* **Data supplied**:
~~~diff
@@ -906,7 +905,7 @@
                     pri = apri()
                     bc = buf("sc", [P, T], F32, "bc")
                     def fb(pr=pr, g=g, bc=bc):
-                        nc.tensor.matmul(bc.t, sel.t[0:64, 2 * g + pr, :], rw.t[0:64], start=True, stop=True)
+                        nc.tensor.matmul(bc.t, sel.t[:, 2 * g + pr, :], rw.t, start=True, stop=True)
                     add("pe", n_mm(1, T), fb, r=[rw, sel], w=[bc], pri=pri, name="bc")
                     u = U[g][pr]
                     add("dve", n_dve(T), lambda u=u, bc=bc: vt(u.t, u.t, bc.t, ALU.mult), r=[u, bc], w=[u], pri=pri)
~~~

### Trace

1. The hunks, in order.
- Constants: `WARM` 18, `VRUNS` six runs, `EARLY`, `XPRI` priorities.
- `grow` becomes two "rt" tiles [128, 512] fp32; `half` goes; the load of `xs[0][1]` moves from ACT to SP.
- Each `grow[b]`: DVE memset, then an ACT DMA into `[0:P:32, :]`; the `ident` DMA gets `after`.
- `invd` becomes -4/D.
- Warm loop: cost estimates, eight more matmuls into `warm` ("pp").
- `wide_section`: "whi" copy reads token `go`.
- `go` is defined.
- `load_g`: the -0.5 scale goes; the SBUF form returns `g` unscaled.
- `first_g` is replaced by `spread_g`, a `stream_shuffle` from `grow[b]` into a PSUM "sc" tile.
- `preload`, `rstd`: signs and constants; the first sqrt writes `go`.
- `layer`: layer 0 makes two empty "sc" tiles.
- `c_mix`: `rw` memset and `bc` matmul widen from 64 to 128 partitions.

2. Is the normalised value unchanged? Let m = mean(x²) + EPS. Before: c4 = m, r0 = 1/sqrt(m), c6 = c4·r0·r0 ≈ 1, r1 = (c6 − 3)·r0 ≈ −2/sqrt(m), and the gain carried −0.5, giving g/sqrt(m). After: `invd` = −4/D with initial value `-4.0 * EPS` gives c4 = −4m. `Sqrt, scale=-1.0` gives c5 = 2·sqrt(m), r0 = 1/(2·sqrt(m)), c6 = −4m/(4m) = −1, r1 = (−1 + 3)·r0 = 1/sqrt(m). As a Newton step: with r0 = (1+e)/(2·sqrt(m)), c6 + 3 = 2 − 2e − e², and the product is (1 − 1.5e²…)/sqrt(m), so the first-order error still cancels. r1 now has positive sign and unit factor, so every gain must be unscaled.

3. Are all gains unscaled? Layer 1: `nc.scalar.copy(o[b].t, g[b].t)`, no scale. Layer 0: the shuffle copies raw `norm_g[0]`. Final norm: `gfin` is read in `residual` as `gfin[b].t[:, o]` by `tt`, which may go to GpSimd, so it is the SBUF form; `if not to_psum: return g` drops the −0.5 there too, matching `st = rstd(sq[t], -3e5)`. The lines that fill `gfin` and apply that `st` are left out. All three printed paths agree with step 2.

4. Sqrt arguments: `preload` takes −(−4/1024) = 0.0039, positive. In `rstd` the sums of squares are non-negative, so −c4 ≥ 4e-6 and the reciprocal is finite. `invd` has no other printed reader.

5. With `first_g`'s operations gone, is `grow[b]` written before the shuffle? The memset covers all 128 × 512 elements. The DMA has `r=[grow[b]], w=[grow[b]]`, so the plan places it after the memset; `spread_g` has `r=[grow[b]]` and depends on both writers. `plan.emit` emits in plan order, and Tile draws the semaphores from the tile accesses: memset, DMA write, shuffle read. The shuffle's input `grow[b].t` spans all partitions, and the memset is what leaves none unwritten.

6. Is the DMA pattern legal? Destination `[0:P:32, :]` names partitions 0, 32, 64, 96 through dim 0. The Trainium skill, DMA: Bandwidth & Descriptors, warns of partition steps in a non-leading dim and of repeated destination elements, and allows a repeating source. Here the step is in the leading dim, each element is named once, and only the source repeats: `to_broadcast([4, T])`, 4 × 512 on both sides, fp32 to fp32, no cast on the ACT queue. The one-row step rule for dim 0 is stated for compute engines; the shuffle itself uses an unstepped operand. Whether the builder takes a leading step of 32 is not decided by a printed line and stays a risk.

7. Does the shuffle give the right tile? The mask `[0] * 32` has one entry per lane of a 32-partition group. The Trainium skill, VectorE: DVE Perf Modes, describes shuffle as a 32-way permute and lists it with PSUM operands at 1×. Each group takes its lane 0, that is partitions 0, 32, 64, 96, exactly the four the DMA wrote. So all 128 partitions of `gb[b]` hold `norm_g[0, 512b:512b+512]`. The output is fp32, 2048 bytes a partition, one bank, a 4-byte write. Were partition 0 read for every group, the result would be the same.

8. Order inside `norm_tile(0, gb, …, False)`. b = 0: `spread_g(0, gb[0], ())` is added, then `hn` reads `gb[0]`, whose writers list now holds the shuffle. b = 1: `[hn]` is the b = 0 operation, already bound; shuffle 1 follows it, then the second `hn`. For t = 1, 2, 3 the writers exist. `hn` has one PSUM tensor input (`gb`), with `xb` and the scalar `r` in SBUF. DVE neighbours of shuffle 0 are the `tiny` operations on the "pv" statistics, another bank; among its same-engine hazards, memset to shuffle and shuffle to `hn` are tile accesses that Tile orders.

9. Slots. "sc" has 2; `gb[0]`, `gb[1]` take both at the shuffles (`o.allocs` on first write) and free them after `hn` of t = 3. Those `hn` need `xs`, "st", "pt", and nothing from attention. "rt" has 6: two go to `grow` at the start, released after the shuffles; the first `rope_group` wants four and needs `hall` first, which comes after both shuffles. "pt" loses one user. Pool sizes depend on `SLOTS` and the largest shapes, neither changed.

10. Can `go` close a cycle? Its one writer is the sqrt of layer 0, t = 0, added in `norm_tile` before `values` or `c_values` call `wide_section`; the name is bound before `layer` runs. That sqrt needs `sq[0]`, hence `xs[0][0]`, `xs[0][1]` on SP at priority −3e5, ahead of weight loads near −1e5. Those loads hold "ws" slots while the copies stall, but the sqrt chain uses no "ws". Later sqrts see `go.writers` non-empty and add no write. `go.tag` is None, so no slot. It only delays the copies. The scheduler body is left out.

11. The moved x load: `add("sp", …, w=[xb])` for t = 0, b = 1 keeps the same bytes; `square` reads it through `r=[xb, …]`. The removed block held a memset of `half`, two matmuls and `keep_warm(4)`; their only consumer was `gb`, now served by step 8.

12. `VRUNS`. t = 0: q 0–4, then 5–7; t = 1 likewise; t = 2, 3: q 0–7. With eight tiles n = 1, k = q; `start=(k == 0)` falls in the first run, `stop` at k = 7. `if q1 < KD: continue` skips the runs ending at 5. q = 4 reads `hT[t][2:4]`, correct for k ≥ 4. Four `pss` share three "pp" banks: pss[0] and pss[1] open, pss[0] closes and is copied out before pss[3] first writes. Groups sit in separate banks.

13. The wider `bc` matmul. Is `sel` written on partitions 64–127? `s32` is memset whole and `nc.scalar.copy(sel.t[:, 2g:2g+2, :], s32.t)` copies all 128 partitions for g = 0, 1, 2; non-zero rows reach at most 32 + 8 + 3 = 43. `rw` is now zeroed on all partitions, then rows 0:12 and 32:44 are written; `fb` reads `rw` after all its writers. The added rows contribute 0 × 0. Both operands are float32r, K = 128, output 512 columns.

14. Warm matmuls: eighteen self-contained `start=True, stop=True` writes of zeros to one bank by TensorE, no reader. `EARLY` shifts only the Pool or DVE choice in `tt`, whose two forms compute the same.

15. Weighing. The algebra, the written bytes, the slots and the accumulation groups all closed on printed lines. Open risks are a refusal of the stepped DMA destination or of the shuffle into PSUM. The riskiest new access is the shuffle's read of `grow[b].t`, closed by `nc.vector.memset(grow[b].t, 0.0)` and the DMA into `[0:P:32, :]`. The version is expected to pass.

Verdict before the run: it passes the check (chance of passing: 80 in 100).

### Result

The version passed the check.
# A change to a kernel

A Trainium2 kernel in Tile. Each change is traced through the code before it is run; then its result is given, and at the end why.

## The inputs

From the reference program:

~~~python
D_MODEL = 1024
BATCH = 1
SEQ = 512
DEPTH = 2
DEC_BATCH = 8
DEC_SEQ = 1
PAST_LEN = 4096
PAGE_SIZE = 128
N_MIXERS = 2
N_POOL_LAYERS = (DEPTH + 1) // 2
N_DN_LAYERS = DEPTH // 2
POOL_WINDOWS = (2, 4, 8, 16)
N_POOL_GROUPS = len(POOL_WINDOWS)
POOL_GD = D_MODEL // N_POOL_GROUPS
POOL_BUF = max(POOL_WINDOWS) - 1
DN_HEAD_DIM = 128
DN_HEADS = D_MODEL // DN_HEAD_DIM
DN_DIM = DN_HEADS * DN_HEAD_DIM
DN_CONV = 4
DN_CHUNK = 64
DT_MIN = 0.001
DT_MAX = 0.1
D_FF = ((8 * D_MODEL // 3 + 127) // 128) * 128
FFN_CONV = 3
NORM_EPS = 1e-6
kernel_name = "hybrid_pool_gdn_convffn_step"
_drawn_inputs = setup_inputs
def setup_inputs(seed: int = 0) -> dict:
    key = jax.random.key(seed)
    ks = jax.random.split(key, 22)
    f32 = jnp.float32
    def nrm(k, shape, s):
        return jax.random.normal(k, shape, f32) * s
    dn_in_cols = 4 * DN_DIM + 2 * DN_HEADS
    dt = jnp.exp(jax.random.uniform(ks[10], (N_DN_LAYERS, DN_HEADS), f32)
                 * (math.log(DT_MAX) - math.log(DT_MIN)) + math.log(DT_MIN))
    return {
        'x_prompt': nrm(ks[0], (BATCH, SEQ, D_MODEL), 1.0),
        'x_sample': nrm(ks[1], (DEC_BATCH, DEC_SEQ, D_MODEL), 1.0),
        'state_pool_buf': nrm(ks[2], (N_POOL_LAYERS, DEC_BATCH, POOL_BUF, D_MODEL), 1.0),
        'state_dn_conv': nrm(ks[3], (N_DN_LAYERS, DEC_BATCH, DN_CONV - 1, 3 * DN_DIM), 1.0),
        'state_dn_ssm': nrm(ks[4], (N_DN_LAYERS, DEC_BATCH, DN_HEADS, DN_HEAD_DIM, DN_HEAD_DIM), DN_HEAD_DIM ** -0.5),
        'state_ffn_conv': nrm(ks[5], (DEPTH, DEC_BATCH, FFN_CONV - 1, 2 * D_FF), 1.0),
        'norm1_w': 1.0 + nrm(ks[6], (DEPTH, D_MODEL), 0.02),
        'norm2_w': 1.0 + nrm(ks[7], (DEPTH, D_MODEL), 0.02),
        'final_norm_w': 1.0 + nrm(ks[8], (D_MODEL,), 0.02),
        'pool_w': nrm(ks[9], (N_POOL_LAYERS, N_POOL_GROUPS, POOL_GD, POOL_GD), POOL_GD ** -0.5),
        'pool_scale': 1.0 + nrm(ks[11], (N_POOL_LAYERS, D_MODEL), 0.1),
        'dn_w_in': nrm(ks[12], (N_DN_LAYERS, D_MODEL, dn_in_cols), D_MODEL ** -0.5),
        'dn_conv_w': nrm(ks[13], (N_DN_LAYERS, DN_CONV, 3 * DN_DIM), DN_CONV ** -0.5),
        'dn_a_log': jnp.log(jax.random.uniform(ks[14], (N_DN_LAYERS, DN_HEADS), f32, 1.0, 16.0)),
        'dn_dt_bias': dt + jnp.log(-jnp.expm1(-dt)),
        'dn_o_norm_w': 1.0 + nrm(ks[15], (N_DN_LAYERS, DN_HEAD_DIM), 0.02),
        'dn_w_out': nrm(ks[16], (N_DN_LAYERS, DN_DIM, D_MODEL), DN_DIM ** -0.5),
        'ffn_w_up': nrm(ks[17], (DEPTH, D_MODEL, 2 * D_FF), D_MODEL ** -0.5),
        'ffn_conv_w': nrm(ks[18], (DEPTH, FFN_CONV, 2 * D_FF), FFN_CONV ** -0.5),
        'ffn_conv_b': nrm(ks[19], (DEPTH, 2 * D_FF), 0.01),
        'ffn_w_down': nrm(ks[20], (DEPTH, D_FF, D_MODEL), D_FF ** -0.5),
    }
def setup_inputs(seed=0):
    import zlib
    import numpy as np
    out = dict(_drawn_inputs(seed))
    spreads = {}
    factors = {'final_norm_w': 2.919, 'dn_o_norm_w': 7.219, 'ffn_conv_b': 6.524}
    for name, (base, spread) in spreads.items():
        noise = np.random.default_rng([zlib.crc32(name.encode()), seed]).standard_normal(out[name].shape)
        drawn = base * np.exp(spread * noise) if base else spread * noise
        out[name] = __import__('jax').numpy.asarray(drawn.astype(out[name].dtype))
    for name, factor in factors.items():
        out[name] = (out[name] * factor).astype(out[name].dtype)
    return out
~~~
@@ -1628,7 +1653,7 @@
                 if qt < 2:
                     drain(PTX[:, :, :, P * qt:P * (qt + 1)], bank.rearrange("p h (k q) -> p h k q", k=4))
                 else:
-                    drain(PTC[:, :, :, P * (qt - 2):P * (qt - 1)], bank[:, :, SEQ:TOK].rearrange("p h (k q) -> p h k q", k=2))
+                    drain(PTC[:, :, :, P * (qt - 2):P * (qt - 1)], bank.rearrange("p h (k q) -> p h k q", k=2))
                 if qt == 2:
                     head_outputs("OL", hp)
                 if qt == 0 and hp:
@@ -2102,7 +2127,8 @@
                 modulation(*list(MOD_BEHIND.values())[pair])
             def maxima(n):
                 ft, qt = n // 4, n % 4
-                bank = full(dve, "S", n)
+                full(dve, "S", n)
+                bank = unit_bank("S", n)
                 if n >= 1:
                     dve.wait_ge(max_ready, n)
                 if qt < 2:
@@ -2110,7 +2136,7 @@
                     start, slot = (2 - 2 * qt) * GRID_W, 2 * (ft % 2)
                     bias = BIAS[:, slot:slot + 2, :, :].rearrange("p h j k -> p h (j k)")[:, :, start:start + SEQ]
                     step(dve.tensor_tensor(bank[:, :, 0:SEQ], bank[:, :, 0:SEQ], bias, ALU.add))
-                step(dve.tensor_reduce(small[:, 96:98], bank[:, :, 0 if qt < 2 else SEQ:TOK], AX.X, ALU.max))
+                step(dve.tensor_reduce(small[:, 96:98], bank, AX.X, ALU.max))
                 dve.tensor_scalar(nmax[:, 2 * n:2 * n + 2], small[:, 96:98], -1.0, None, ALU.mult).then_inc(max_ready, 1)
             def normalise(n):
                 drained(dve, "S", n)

* **Problem description**: Could you reproduce exactly the lines of the entries above, from the one with "is left out." through the one with "11. The moved", and nothing else?

* **Answer for this exercise**:
10. Can `go` close a cycle? Its one writer is the sqrt of layer 0, t = 0, added in `norm_tile` before `values` or `c_values` call `wide_section`; the name is bound before `layer` runs. That sqrt needs `sq[0]`, hence `xs[0][0]`, `xs[0][1]` on SP at priority −3e5, ahead of weight loads near −1e5. Those loads hold "ws" slots while the copies stall, but the sqrt chain uses no "ws". Later sqrts see `go.writers` non-empty and add no write. `go.tag` is None, so no slot. It only delays the copies. The scheduler body is left out.

11. The moved x load: `add("sp", …, w=[xb])` for t = 0, b = 1 keeps the same bytes; `square` reads it through `r=[xb, …]`. The removed block held a memset of `half`, two matmuls and `keep_warm(4)`; their only consumer was `gb`, now served by step 8.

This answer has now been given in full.